§ **INSTRUCTIONS TO FOLLOW**: If a line in the entries below contains "second", copy it.

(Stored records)
--- START ---
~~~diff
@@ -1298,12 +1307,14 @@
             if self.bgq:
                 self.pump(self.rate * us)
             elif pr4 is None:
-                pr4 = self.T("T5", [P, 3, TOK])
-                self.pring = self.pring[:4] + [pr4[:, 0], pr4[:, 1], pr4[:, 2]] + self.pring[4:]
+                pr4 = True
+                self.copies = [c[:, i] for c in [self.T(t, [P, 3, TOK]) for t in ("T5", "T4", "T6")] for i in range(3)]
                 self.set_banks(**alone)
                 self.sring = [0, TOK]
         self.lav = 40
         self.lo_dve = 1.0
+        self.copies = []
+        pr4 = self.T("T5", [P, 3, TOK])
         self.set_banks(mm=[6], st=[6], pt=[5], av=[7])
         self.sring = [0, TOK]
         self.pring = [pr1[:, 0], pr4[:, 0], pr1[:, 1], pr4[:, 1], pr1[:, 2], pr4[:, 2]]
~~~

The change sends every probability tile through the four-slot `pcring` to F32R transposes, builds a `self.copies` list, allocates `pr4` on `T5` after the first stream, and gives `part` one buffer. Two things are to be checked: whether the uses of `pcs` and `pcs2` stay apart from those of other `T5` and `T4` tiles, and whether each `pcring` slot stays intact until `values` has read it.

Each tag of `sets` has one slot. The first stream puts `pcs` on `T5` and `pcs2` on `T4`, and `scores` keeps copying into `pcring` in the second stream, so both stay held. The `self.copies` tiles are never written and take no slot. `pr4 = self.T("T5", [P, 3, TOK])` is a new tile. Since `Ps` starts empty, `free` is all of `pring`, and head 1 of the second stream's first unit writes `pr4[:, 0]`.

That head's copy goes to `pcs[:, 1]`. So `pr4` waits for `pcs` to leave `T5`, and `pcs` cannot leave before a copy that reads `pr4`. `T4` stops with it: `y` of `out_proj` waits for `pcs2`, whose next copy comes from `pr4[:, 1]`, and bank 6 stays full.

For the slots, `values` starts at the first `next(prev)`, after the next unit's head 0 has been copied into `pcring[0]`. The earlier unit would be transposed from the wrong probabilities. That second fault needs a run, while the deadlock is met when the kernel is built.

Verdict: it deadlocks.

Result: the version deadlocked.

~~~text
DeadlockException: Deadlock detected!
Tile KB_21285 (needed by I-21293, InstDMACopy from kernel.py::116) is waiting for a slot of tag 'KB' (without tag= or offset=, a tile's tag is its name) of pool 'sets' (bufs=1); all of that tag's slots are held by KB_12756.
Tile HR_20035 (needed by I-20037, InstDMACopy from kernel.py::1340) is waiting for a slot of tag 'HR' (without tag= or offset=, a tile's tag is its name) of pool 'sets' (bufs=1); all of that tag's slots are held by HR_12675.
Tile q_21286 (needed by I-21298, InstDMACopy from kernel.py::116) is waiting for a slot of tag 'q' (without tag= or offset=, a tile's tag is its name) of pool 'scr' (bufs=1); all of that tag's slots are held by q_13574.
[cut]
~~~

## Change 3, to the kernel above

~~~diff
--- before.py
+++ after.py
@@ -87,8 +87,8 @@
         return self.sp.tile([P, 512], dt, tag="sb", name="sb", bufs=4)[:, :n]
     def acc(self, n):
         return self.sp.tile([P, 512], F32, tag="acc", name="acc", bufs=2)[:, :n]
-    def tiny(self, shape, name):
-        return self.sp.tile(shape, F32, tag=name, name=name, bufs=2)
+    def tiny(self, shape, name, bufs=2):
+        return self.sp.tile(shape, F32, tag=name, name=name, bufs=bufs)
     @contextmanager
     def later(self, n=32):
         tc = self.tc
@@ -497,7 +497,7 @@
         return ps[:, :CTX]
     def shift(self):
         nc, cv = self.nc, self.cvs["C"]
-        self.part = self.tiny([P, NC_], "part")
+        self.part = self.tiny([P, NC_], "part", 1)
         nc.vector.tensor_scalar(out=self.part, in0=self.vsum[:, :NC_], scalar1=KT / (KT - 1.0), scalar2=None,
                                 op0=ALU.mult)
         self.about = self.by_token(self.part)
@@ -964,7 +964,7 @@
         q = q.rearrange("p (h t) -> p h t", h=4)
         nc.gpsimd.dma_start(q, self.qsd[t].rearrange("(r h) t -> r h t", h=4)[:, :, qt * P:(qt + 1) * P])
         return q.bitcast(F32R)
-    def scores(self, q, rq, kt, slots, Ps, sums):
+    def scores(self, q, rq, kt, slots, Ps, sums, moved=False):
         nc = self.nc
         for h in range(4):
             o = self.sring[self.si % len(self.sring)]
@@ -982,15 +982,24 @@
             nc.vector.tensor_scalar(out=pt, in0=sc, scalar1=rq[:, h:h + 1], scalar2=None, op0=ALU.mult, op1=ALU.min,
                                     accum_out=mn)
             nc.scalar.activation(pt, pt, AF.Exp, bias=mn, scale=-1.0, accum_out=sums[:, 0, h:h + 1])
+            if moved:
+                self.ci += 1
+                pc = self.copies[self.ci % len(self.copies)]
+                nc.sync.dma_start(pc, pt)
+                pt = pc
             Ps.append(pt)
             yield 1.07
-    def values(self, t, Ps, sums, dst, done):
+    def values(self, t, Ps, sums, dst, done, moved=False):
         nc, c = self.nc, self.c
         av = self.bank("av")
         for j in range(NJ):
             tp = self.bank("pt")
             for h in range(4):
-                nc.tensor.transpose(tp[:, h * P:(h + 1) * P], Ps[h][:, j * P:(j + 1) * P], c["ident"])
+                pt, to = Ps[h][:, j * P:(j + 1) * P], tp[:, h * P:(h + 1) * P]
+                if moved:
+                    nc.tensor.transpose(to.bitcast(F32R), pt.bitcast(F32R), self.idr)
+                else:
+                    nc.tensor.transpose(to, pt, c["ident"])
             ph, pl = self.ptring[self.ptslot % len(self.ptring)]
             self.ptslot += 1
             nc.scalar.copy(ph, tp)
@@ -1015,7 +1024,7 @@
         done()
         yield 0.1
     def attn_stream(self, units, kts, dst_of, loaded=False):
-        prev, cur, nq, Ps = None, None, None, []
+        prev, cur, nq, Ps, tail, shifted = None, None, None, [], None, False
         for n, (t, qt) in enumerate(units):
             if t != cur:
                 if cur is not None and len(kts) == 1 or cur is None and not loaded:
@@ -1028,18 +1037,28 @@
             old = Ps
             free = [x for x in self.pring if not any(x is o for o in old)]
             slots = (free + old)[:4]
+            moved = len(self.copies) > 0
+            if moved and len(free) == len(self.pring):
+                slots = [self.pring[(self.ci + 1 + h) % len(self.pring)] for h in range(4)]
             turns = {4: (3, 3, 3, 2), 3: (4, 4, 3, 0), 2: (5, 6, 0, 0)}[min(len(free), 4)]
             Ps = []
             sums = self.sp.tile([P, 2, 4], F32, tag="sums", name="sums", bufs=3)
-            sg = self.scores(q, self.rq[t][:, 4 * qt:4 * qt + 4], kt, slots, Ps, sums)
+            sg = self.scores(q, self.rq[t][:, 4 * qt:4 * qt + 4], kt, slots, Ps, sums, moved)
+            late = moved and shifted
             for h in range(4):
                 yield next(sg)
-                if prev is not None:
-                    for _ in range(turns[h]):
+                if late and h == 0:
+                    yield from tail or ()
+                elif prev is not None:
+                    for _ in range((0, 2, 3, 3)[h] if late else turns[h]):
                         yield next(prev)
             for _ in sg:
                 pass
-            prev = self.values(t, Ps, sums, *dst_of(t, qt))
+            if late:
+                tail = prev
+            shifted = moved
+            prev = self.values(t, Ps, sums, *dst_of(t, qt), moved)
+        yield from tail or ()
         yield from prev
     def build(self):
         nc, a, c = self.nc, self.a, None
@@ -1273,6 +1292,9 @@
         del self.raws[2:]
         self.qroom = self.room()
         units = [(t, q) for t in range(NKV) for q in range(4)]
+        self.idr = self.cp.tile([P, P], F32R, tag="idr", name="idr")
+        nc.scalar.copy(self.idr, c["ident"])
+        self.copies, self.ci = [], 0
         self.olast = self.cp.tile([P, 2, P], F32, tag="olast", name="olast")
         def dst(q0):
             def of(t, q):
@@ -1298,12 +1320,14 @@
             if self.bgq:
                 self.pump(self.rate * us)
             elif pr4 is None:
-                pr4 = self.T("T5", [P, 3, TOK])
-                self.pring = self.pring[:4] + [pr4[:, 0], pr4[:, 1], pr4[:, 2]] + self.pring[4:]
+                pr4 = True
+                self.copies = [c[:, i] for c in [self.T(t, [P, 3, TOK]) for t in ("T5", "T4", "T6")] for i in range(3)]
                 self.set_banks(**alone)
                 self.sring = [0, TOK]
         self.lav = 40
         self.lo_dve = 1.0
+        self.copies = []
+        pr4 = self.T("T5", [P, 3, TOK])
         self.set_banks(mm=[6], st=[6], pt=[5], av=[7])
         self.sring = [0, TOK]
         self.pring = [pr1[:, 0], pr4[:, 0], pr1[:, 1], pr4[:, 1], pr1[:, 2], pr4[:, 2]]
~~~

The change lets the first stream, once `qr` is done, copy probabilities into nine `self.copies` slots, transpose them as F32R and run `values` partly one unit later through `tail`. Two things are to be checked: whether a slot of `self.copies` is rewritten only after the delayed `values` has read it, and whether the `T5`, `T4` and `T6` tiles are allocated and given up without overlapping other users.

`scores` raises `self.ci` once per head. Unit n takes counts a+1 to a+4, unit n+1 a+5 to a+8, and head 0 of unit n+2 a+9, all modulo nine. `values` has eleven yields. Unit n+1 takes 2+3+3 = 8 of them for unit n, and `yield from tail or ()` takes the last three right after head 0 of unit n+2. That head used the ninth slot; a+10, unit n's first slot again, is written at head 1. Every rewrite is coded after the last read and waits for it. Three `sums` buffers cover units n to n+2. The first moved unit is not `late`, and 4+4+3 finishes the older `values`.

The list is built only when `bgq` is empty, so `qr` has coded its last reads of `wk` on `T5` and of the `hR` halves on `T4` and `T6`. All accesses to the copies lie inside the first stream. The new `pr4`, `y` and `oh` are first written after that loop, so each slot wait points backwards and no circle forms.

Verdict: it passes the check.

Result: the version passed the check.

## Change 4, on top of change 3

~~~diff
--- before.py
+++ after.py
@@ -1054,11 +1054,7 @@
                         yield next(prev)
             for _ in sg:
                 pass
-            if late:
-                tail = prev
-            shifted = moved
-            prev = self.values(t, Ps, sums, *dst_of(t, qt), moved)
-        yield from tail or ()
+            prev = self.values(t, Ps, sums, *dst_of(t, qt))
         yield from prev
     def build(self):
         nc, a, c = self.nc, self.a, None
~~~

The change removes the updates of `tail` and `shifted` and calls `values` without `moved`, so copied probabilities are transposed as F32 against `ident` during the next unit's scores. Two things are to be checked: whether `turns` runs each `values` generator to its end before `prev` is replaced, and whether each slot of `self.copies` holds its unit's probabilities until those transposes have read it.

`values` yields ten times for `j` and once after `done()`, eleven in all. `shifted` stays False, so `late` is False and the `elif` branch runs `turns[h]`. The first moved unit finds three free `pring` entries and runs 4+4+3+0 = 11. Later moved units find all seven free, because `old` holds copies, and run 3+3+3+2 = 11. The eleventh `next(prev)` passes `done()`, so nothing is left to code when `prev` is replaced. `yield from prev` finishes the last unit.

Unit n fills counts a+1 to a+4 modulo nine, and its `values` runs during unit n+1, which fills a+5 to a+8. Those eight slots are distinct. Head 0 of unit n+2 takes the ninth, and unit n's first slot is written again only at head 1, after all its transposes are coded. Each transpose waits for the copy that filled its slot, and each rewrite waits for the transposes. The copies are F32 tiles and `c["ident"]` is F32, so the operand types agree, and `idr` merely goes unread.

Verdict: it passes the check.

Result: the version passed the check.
--- END ---
§ **OUTPUT**:
Each tag of `sets` has one slot. The first stream puts `pcs` on `T5` and `pcs2` on `T4`, and `scores` keeps copying into `pcring` in the second stream, so both stay held. The `self.copies` tiles are never written and take no slot. `pr4 = self.T("T5", [P, 3, TOK])` is a new tile. Since `Ps` starts empty, `free` is all of `pring`, and head 1 of the second stream's first unit writes `pr4[:, 0]`.
For the slots, `values` starts at the first `next(prev)`, after the next unit's head 0 has been copied into `pcring[0]`. The earlier unit would be transposed from the wrong probabilities. That second fault needs a run, while the deadlock is met when the kernel is built.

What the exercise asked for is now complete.